* _Records excerpted from a collection_
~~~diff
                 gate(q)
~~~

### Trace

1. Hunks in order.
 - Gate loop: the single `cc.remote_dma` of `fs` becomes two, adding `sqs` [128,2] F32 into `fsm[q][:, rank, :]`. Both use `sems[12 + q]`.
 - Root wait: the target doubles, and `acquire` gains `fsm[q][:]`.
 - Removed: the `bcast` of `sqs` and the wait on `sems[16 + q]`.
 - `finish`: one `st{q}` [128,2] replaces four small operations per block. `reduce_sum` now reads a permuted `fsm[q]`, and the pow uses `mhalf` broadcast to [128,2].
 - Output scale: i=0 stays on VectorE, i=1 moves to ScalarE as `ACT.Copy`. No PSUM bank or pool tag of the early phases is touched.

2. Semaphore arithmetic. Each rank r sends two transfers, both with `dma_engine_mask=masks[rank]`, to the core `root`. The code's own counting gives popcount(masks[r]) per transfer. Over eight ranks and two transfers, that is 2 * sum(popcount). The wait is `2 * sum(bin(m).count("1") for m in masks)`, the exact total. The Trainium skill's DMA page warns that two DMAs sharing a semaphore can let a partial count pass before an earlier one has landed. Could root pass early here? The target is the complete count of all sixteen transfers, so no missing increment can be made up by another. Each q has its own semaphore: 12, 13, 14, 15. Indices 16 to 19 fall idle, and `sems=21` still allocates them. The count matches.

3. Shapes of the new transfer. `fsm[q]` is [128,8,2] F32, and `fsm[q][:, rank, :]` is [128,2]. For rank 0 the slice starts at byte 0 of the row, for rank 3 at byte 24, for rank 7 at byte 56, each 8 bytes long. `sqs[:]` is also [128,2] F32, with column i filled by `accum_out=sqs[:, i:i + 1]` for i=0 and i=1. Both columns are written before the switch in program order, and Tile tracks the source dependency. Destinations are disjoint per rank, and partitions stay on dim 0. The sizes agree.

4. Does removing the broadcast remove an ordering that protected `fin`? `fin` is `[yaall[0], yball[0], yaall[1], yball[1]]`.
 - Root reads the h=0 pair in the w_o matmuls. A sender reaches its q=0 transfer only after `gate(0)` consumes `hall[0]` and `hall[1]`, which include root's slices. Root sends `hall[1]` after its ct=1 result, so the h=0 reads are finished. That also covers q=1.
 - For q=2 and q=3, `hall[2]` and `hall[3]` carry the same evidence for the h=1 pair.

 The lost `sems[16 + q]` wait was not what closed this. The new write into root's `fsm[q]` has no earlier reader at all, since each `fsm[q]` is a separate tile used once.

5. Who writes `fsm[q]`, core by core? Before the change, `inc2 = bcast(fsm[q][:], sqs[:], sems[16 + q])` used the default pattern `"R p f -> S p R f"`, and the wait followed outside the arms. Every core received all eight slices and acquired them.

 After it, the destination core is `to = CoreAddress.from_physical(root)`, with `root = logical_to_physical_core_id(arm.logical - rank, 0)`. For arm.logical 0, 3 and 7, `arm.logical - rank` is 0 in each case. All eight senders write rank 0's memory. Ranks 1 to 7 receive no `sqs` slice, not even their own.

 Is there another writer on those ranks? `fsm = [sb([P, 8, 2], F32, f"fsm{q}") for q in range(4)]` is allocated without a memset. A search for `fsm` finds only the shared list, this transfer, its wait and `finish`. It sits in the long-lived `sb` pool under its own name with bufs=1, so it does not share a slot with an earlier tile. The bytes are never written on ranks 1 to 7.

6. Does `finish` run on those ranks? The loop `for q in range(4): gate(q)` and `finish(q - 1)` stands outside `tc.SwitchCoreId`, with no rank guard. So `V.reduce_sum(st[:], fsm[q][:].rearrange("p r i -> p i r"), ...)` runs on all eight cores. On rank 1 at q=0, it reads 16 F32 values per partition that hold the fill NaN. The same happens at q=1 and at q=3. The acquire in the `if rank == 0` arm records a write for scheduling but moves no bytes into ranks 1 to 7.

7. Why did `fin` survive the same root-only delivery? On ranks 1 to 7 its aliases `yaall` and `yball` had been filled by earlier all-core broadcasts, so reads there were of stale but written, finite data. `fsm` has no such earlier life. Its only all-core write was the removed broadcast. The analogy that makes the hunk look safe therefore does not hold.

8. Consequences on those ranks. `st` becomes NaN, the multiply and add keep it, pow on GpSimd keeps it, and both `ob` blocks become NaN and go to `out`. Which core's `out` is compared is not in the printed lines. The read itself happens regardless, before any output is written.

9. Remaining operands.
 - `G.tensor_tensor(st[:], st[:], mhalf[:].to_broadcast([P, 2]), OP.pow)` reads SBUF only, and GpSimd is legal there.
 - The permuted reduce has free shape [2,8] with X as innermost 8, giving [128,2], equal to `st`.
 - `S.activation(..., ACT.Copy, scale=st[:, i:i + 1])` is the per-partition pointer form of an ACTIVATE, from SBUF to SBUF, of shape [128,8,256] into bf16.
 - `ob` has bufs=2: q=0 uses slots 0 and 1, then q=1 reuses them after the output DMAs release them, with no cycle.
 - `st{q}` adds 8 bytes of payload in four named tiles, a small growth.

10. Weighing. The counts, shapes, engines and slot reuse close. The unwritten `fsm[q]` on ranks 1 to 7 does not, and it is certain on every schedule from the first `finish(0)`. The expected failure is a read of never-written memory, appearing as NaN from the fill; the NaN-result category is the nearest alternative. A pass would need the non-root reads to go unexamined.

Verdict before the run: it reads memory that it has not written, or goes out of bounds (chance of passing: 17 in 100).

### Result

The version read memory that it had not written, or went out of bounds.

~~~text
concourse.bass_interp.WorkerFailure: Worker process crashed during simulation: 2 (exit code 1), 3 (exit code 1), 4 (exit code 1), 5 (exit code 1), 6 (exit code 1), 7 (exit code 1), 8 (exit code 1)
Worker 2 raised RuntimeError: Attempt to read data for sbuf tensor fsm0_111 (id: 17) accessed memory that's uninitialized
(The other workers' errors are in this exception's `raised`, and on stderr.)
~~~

* _REQUIRED WORK_
Copy all lines above where "eight" is present.

* _RESULT OF THIS EXERCISE_
2. Semaphore arithmetic. Each rank r sends two transfers, both with `dma_engine_mask=masks[rank]`, to the core `root`. The code's own counting gives popcount(masks[r]) per transfer. Over eight ranks and two transfers, that is 2 * sum(popcount). The wait is `2 * sum(bin(m).count("1") for m in masks)`, the exact total. The Trainium skill's DMA page warns that two DMAs sharing a semaphore can let a partial count pass before an earlier one has landed. Could root pass early here? The target is the complete count of all sixteen transfers, so no missing increment can be made up by another. Each q has its own semaphore: 12, 13, 14, 15. Indices 16 to 19 fall idle, and `sems=21` still allocates them. The count matches.
5. Who writes `fsm[q]`, core by core? Before the change, `inc2 = bcast(fsm[q][:], sqs[:], sems[16 + q])` used the default pattern `"R p f -> S p R f"`, and the wait followed outside the arms. Every core received all eight slices and acquired them.
 After it, the destination core is `to = CoreAddress.from_physical(root)`, with `root = logical_to_physical_core_id(arm.logical - rank, 0)`. For arm.logical 0, 3 and 7, `arm.logical - rank` is 0 in each case. All eight senders write rank 0's memory. Ranks 1 to 7 receive no `sqs` slice, not even their own.
6. Does `finish` run on those ranks? The loop `for q in range(4): gate(q)` and `finish(q - 1)` stands outside `tc.SwitchCoreId`, with no rank guard. So `V.reduce_sum(st[:], fsm[q][:].rearrange("p r i -> p i r"), ...)` runs on all eight cores. On rank 1 at q=0, it reads 16 F32 values per partition that hold the fill NaN. The same happens at q=1 and at q=3. The acquire in the `if rank == 0` arm records a write for scheduling but moves no bytes into ranks 1 to 7.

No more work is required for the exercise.